═════ Data listing
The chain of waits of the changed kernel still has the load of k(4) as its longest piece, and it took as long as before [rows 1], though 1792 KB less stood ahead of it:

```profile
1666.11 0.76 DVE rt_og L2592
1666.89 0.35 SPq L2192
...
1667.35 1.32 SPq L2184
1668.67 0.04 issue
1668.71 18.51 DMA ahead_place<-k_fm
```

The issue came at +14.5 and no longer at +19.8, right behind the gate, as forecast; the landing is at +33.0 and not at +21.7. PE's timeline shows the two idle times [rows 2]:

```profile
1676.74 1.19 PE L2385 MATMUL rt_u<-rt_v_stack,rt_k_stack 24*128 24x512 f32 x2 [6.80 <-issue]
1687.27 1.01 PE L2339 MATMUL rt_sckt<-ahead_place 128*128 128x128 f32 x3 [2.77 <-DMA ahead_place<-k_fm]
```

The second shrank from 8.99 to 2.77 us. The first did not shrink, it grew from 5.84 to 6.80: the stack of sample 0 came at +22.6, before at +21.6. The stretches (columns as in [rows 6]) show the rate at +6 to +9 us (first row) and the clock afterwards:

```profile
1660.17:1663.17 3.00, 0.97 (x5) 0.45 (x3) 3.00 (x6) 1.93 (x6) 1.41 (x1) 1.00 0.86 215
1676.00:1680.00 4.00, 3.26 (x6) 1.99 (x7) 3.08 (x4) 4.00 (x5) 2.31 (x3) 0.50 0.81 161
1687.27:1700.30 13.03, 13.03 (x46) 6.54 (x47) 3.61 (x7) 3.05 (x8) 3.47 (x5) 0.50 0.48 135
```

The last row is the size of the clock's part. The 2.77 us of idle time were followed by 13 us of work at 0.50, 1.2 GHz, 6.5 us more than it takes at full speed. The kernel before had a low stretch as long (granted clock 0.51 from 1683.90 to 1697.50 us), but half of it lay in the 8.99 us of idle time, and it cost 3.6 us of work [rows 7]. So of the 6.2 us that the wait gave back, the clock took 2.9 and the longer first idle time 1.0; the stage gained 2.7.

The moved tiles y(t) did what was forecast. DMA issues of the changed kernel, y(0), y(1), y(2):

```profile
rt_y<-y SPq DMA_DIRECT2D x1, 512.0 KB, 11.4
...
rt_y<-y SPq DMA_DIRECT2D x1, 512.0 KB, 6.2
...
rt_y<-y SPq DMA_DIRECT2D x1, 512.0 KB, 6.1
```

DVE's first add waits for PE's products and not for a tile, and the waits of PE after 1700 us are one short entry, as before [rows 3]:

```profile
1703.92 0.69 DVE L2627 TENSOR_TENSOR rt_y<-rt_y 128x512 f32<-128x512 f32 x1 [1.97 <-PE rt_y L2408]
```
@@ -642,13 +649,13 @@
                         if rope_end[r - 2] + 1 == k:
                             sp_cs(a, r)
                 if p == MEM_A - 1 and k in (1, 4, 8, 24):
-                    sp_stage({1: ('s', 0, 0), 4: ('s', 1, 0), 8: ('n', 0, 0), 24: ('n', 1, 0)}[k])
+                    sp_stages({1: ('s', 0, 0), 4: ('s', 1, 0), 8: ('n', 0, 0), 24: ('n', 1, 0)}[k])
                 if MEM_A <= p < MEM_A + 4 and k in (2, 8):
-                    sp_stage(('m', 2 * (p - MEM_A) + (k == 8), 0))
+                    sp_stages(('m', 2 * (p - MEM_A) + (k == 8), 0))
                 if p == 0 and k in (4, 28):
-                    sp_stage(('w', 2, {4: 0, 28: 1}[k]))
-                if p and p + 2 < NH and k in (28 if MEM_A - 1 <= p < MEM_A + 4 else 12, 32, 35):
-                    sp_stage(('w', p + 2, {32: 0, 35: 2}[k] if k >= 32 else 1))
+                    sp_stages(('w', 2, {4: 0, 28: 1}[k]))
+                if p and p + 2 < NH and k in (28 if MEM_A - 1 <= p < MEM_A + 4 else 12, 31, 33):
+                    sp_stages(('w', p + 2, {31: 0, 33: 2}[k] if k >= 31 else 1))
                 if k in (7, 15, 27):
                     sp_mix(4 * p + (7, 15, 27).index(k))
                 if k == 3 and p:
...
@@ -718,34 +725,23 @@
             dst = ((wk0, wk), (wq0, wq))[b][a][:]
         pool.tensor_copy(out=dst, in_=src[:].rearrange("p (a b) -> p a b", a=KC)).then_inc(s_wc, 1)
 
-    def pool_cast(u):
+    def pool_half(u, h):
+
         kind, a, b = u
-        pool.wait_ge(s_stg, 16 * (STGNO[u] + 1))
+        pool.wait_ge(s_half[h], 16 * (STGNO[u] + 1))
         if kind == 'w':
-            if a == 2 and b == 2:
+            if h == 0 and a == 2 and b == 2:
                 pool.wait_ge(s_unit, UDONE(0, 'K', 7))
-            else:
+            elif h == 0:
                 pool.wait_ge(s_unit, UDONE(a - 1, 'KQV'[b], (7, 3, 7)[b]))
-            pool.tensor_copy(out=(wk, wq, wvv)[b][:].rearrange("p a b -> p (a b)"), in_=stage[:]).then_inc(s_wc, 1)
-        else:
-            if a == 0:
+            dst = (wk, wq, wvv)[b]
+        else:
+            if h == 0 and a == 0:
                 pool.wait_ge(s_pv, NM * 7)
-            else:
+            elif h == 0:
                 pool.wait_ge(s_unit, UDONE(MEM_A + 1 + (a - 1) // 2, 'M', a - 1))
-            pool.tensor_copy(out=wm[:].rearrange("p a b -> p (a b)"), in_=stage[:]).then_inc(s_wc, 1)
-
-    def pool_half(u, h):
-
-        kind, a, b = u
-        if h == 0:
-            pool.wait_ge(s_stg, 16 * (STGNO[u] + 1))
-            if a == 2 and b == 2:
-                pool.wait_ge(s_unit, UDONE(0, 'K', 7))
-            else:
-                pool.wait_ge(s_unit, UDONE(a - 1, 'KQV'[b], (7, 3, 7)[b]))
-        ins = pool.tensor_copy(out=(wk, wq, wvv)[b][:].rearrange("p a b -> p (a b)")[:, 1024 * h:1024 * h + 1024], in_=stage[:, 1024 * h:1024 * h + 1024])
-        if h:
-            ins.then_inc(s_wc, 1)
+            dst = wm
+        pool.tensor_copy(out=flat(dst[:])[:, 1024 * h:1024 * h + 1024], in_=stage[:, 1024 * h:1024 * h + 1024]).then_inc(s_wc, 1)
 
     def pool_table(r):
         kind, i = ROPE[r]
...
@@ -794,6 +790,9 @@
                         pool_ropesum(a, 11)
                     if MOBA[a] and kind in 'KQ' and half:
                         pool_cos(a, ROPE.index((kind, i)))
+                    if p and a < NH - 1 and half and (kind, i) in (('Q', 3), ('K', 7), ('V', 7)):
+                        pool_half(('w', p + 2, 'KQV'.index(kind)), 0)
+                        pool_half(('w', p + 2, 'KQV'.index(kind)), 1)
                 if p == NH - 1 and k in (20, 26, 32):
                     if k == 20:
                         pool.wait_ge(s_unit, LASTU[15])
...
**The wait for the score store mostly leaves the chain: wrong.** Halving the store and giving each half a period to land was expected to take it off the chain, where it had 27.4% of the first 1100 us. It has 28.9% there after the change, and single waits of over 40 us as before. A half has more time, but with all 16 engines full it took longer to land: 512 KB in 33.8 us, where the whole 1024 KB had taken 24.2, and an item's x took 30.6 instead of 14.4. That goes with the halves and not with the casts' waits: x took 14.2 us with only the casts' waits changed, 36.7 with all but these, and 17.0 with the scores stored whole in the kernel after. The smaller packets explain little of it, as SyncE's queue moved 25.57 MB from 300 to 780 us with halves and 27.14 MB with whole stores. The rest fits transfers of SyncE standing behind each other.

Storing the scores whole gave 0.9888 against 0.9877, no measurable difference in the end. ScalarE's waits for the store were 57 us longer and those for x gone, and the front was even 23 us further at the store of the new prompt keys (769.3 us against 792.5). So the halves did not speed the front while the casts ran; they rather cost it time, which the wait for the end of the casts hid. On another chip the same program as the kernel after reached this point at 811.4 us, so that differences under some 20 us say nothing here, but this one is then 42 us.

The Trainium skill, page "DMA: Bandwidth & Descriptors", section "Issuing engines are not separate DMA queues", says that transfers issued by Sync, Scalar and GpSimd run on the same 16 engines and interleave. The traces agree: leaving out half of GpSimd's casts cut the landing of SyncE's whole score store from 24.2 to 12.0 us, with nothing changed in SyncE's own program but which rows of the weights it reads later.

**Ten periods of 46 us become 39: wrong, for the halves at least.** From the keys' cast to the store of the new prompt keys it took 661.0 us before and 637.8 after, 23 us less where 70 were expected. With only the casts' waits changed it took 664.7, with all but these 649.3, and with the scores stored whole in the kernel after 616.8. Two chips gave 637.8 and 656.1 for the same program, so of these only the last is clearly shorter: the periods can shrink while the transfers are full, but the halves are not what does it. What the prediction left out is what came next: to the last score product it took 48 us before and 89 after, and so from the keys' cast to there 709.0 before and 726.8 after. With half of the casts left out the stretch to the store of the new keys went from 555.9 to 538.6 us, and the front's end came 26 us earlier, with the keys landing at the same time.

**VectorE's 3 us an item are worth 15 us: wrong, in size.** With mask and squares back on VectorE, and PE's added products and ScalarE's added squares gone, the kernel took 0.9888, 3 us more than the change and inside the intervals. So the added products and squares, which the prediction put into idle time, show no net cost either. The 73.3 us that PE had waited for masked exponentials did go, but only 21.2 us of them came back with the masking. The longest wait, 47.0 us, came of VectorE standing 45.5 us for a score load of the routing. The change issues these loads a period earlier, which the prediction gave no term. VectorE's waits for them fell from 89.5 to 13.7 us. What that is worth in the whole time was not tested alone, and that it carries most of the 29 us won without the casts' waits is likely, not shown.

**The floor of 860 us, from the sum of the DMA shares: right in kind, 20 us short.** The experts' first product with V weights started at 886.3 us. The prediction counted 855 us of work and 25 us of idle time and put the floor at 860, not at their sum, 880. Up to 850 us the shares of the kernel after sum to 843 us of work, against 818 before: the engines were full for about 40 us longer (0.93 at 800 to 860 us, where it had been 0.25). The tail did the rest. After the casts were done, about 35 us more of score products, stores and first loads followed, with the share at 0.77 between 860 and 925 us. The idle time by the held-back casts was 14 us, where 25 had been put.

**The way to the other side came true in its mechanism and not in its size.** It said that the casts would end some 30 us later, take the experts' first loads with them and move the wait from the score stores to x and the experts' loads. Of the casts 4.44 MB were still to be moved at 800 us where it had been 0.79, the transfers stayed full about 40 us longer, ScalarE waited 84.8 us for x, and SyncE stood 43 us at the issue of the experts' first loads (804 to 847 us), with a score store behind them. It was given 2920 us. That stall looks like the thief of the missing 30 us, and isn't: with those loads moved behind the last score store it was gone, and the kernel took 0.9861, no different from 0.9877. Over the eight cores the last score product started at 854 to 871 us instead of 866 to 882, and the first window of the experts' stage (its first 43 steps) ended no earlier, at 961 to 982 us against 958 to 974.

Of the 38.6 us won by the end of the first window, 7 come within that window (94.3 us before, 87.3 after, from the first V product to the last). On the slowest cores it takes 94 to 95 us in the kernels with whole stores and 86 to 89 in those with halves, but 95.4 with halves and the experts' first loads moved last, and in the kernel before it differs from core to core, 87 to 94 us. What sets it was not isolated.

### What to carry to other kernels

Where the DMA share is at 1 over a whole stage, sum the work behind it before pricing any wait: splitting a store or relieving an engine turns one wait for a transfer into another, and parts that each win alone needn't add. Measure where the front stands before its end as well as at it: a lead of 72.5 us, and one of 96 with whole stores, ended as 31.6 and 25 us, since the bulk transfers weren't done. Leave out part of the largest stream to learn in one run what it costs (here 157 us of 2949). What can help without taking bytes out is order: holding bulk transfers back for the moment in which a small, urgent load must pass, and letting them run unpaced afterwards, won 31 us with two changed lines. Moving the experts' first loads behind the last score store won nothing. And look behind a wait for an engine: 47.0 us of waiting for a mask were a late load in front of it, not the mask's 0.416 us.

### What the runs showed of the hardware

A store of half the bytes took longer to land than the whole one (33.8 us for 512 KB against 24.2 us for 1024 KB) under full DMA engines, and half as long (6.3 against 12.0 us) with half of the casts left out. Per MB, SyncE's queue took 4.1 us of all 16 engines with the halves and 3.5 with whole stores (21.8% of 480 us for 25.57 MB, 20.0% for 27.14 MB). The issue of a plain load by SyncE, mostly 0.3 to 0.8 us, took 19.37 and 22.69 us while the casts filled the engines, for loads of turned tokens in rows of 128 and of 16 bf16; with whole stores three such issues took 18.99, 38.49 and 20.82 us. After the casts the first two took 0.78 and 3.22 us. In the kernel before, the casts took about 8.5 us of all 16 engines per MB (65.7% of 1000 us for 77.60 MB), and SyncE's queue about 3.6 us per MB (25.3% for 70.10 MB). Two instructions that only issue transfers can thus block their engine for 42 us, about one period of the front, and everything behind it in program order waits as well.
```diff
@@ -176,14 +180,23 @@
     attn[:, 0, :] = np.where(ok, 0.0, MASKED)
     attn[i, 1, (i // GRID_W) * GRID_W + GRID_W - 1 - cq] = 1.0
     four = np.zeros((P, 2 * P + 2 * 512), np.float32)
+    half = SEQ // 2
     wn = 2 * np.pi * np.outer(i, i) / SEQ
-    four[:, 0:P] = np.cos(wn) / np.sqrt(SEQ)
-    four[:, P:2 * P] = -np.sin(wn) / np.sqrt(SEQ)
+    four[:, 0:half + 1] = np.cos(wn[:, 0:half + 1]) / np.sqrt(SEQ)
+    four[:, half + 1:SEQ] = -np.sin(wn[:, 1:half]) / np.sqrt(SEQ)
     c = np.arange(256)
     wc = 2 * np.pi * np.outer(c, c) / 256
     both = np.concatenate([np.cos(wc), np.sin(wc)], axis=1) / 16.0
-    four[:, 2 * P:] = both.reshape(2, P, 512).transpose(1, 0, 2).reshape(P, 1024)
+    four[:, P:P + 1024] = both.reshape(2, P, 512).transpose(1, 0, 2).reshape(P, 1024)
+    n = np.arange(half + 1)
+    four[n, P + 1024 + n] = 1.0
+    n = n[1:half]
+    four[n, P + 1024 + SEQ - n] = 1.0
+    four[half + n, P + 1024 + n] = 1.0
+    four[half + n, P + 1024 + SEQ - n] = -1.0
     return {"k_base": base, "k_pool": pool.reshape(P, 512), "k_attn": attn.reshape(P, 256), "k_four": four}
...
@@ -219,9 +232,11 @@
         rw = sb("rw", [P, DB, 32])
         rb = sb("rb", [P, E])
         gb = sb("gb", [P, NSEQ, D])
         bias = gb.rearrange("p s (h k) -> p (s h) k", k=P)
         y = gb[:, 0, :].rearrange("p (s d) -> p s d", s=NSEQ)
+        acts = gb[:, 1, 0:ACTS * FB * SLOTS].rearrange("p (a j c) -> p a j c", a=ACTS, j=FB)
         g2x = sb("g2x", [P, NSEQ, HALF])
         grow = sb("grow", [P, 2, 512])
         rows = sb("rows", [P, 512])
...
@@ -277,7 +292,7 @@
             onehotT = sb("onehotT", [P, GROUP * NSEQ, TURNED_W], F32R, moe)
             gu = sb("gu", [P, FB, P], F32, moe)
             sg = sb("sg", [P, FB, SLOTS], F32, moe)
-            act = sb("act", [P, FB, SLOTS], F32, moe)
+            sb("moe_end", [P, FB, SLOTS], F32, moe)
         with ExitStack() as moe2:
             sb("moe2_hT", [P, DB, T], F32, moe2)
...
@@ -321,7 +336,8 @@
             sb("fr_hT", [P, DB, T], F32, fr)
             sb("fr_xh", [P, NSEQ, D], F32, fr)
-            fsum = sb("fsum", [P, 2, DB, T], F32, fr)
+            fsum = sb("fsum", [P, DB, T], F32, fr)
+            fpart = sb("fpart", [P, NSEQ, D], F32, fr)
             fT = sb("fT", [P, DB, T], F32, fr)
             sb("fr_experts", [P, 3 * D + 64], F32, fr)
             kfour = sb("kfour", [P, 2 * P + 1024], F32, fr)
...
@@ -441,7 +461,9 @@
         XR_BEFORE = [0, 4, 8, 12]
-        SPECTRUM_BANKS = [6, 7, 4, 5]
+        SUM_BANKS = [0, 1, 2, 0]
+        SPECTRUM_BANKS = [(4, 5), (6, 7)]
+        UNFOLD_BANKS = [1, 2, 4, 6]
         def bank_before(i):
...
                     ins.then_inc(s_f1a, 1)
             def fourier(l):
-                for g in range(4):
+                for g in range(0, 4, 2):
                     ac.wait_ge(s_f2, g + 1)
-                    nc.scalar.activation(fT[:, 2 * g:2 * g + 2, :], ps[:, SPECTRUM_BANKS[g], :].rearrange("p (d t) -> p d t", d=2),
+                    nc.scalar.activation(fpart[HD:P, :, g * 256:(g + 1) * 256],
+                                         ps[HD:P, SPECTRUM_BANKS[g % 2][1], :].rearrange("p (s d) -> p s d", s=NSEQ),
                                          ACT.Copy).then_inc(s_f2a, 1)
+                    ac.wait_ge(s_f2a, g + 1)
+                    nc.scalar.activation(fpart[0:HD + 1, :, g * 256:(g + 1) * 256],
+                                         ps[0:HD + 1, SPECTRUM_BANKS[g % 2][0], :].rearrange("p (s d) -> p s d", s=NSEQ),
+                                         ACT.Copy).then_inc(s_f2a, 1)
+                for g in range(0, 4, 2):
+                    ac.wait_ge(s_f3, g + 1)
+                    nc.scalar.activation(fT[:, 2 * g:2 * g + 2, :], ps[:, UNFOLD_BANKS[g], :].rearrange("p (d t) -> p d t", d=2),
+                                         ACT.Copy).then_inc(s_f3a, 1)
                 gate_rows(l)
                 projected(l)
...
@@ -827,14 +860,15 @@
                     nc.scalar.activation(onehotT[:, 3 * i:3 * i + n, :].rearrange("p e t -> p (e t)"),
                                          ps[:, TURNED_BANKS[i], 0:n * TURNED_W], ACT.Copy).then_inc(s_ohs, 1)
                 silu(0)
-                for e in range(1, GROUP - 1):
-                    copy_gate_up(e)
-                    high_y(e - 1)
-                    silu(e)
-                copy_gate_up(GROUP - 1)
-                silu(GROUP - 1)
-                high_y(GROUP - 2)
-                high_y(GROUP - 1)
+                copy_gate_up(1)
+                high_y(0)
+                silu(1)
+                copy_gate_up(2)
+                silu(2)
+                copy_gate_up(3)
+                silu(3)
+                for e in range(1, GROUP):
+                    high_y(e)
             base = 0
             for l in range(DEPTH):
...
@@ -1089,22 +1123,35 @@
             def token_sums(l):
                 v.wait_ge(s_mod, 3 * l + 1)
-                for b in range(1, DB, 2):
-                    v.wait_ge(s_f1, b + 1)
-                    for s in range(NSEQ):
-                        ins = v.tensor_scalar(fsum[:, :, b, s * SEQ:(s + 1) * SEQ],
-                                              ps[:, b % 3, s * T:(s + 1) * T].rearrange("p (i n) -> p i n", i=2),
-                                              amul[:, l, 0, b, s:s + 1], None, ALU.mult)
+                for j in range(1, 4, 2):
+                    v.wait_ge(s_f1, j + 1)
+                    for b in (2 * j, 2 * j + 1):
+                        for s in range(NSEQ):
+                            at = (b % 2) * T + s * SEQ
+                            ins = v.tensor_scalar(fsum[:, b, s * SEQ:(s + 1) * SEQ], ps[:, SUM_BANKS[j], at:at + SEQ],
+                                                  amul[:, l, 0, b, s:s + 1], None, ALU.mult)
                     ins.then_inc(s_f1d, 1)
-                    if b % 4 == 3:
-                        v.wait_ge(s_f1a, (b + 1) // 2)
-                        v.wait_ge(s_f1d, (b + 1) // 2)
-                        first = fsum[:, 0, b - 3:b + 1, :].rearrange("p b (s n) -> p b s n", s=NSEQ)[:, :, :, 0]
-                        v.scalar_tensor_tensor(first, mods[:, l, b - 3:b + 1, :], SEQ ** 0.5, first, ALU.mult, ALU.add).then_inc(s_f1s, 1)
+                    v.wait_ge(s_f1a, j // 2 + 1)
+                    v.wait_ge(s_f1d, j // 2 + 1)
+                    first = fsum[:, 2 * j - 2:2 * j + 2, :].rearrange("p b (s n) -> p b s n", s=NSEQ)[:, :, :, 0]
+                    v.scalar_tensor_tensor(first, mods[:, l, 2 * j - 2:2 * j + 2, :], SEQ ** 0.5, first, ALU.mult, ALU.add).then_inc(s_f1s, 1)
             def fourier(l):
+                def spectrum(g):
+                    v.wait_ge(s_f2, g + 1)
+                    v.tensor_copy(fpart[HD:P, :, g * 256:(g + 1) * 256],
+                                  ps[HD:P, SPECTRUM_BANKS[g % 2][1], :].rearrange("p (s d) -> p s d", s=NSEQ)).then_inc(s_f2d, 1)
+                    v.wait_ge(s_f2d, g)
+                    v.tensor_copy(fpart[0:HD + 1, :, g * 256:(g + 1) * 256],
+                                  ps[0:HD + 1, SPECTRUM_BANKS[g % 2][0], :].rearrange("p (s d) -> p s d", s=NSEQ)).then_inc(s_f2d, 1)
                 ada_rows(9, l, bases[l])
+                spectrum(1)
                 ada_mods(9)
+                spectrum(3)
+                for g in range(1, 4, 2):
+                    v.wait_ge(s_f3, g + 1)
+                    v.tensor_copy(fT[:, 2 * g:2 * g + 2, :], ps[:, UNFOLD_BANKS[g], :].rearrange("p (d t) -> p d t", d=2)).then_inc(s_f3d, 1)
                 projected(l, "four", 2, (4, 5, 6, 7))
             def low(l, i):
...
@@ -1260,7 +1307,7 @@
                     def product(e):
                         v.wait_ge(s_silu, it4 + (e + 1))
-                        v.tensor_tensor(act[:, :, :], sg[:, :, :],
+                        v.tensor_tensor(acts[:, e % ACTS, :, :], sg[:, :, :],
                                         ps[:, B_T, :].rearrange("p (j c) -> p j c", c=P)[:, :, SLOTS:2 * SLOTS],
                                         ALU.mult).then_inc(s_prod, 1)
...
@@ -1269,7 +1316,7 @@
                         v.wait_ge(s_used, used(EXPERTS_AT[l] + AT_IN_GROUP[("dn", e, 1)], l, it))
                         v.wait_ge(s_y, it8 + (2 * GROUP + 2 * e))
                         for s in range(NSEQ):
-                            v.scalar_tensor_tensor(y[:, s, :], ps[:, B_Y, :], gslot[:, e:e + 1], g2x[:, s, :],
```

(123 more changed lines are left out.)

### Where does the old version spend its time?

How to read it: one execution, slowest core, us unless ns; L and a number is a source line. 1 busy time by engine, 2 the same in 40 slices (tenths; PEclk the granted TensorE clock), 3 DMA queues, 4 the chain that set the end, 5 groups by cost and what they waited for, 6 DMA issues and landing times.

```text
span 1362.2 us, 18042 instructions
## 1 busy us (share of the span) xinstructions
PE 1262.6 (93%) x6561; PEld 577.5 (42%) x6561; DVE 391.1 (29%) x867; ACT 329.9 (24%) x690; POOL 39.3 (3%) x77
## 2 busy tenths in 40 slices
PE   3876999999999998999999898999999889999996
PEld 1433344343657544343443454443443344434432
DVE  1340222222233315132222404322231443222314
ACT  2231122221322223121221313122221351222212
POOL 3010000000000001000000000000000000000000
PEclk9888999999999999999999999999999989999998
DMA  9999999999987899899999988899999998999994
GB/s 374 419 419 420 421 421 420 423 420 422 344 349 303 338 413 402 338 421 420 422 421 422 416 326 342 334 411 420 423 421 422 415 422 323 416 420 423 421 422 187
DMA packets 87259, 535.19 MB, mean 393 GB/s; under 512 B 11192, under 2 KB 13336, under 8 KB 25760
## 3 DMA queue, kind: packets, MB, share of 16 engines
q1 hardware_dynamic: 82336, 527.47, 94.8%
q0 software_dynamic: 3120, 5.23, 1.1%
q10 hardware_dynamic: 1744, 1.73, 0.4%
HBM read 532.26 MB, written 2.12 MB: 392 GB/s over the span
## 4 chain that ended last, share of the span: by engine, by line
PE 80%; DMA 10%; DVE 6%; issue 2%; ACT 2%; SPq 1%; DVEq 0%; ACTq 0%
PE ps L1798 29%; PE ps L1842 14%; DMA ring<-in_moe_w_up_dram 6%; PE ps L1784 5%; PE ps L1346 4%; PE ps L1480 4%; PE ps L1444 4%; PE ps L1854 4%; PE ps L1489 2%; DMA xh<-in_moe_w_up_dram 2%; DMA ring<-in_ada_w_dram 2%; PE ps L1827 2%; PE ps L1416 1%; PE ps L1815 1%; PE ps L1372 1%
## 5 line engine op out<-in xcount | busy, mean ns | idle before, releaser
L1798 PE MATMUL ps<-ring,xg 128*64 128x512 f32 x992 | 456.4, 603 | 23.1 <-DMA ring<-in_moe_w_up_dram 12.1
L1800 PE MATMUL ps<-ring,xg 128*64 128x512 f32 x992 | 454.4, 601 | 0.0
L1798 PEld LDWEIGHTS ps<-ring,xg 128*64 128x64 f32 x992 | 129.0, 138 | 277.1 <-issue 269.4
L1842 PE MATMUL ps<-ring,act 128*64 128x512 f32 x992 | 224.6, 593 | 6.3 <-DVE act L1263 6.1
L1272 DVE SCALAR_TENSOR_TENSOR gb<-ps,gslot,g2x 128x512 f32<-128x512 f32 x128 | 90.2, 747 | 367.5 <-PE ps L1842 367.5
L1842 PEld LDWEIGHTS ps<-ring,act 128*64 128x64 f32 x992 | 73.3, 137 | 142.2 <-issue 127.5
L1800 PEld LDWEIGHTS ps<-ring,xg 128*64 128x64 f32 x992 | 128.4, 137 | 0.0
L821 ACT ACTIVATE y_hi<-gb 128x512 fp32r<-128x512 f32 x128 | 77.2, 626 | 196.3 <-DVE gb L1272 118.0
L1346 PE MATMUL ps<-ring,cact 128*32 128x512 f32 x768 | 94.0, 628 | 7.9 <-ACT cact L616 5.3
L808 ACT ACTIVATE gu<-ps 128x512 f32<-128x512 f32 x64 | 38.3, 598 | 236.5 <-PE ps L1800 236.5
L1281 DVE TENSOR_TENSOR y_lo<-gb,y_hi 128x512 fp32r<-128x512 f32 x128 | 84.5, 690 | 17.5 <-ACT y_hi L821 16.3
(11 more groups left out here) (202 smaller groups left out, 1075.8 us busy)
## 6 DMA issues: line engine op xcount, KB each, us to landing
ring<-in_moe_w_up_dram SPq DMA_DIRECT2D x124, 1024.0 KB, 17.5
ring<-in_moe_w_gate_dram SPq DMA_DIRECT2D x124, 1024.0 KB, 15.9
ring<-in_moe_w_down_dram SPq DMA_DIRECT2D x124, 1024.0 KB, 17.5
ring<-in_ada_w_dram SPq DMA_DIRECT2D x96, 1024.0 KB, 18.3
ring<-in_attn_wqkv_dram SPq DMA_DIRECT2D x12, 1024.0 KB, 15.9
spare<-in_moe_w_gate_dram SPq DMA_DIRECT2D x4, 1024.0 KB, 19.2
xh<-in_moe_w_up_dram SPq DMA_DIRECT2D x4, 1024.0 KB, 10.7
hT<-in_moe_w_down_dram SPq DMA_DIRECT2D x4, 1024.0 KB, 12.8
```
══════════
Count how many lines in the data above hold the string "ACTS", and give the number with no other words.

Result -
2